Task: In the data below, the answer is the run of lines from the line containing "1. Hunks in order." through the line containing "change token names.", both included; print it exactly and nothing else.

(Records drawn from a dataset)

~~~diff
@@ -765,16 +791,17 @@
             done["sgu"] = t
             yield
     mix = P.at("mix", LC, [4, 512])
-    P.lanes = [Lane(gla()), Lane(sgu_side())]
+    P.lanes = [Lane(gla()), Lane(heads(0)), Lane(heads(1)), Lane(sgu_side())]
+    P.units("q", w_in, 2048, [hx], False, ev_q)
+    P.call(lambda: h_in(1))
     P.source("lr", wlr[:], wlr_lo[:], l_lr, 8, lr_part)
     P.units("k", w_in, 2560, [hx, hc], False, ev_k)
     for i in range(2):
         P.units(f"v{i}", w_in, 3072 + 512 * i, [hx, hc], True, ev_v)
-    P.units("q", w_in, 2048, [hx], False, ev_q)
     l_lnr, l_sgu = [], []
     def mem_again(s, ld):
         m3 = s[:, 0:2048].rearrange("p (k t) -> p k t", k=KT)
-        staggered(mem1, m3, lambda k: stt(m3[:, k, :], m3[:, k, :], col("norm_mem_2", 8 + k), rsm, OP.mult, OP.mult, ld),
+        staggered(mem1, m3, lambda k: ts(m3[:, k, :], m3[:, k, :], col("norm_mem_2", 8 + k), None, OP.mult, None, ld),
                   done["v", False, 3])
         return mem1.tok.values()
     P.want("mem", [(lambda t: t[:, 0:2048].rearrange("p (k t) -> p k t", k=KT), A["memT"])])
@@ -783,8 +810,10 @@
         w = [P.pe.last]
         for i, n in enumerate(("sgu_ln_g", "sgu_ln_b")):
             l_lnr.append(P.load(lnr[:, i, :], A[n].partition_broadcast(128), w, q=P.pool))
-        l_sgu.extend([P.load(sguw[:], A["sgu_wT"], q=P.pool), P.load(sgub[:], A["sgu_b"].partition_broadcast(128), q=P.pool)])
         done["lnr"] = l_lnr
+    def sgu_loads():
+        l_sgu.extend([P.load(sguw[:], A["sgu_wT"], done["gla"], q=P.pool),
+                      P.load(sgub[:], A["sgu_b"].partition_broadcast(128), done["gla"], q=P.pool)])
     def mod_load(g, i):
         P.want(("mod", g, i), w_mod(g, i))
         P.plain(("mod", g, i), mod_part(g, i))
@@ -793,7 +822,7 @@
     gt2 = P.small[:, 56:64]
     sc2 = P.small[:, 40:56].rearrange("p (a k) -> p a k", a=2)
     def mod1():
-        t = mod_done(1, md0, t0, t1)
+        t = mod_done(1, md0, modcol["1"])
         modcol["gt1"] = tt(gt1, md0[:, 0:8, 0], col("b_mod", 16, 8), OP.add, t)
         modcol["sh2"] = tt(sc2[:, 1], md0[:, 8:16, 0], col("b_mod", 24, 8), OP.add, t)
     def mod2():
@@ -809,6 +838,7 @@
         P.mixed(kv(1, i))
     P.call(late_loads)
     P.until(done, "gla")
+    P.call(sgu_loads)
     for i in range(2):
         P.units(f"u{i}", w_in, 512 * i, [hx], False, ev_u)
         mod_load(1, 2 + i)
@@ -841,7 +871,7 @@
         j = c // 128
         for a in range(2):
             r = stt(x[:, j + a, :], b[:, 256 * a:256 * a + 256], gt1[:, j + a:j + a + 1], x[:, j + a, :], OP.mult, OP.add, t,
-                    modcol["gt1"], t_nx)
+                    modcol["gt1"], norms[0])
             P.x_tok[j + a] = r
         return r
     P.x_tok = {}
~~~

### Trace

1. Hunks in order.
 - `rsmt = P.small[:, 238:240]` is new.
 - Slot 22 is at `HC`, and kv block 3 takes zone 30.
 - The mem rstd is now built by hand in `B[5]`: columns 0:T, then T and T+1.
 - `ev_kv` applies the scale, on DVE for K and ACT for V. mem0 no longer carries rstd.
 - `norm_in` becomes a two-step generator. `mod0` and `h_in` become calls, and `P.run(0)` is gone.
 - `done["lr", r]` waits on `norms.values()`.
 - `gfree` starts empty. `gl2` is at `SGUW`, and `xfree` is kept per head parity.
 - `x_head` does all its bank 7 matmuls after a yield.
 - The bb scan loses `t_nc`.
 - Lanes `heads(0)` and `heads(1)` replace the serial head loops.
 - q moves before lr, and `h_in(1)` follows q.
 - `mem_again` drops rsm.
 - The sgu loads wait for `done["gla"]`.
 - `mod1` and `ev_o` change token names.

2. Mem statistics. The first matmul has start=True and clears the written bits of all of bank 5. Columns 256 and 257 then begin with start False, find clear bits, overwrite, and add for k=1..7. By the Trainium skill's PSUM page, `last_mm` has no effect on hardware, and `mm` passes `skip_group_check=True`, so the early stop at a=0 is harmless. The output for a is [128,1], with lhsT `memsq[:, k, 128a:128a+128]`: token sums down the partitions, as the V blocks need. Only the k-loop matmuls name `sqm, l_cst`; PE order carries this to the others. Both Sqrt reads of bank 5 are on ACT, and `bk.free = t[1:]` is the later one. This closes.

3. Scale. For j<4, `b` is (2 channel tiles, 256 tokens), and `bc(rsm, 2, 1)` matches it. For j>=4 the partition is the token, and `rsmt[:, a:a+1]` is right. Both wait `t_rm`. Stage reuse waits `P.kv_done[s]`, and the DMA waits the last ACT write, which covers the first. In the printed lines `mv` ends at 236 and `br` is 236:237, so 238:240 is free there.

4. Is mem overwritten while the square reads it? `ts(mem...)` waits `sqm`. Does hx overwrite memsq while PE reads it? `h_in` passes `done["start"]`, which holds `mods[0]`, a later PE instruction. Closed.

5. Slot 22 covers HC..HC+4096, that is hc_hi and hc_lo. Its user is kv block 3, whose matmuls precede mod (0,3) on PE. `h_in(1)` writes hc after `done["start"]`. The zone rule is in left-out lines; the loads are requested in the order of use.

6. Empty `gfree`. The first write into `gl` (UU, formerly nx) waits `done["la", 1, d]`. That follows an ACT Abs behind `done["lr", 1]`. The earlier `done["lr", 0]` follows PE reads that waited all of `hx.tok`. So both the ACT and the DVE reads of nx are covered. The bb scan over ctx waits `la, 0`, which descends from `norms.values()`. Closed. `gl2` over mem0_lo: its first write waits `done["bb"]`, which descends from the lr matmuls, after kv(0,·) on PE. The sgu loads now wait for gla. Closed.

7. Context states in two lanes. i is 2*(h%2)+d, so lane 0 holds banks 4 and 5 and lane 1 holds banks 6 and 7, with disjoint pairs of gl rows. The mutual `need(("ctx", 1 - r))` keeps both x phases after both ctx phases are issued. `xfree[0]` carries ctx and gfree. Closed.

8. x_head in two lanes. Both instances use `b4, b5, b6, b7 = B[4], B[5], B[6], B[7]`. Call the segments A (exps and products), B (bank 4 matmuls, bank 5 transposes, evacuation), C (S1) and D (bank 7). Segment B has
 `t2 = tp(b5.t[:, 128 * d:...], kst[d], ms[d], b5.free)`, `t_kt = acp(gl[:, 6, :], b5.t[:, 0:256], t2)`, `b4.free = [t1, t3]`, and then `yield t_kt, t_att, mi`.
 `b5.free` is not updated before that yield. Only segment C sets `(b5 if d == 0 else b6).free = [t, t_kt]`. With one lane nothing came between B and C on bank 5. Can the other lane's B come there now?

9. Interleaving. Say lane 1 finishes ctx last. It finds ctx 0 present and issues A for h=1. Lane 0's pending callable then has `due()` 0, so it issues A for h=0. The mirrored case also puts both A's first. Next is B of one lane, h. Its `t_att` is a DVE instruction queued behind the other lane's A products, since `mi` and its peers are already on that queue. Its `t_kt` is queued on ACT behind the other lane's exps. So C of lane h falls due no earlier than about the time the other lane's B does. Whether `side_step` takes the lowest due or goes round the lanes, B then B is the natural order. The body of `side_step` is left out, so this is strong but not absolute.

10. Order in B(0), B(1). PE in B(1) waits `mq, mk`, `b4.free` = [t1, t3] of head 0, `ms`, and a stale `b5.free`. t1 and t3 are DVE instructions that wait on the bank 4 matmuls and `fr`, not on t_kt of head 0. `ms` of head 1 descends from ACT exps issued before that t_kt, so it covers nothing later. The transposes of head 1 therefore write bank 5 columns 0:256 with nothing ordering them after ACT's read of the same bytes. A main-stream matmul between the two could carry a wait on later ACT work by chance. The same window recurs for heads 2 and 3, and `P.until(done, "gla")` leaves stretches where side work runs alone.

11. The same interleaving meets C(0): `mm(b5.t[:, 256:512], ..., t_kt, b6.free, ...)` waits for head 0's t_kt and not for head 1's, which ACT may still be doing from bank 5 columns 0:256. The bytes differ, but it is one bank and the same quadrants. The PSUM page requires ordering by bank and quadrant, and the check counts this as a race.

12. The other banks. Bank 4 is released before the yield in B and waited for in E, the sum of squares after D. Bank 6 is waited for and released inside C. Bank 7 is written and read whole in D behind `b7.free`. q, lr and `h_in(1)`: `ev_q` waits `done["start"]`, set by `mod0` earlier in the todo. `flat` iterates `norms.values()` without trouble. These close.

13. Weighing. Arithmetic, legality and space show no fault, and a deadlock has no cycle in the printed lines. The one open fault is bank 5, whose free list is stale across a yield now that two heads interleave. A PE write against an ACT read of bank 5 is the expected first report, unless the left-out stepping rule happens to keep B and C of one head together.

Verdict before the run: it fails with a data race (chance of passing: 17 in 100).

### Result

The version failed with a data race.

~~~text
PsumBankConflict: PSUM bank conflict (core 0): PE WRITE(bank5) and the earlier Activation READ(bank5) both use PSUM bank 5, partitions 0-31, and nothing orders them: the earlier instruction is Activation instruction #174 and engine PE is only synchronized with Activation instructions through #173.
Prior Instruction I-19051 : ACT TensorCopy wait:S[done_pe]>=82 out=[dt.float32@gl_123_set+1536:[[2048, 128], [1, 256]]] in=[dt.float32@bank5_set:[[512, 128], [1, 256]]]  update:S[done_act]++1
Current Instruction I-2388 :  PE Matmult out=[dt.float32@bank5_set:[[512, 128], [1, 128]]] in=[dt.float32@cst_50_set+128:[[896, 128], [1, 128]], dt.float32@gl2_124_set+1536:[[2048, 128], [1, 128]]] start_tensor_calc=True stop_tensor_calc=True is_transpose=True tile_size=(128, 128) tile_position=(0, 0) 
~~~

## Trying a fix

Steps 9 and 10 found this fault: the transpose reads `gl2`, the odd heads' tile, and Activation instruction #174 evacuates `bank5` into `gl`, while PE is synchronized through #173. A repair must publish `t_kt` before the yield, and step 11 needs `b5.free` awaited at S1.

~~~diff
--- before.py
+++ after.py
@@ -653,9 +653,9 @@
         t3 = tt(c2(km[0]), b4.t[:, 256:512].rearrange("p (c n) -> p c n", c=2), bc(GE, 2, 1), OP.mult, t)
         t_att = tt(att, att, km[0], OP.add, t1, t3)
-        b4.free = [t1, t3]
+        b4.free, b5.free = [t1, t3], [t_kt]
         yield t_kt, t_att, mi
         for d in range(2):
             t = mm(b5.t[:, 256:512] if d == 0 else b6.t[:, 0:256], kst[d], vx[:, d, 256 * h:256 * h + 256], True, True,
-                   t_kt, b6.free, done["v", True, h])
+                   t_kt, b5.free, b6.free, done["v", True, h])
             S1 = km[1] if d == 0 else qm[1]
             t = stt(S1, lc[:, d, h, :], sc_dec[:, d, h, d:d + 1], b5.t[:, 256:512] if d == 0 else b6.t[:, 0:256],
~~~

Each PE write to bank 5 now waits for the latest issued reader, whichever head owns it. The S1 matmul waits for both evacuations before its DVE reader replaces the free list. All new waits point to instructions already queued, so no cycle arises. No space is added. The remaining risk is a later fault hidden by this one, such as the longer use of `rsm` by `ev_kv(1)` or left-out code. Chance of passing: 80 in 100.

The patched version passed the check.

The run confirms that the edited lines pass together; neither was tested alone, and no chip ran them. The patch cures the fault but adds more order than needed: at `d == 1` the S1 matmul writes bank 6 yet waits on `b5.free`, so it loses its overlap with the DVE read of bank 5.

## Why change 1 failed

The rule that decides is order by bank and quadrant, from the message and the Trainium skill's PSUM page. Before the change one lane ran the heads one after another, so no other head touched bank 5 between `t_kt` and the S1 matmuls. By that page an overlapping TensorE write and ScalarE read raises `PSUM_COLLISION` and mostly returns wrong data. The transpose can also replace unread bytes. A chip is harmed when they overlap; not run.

Expected output:
1. Hunks in order.
 - `rsmt = P.small[:, 238:240]` is new.
 - Slot 22 is at `HC`, and kv block 3 takes zone 30.
 - The mem rstd is now built by hand in `B[5]`: columns 0:T, then T and T+1.
 - `ev_kv` applies the scale, on DVE for K and ACT for V. mem0 no longer carries rstd.
 - `norm_in` becomes a two-step generator. `mod0` and `h_in` become calls, and `P.run(0)` is gone.
 - `done["lr", r]` waits on `norms.values()`.
 - `gfree` starts empty. `gl2` is at `SGUW`, and `xfree` is kept per head parity.
 - `x_head` does all its bank 7 matmuls after a yield.
 - The bb scan loses `t_nc`.
 - Lanes `heads(0)` and `heads(1)` replace the serial head loops.
 - q moves before lr, and `h_in(1)` follows q.
 - `mem_again` drops rsm.
 - The sgu loads wait for `done["gla"]`.
 - `mod1` and `ev_o` change token names.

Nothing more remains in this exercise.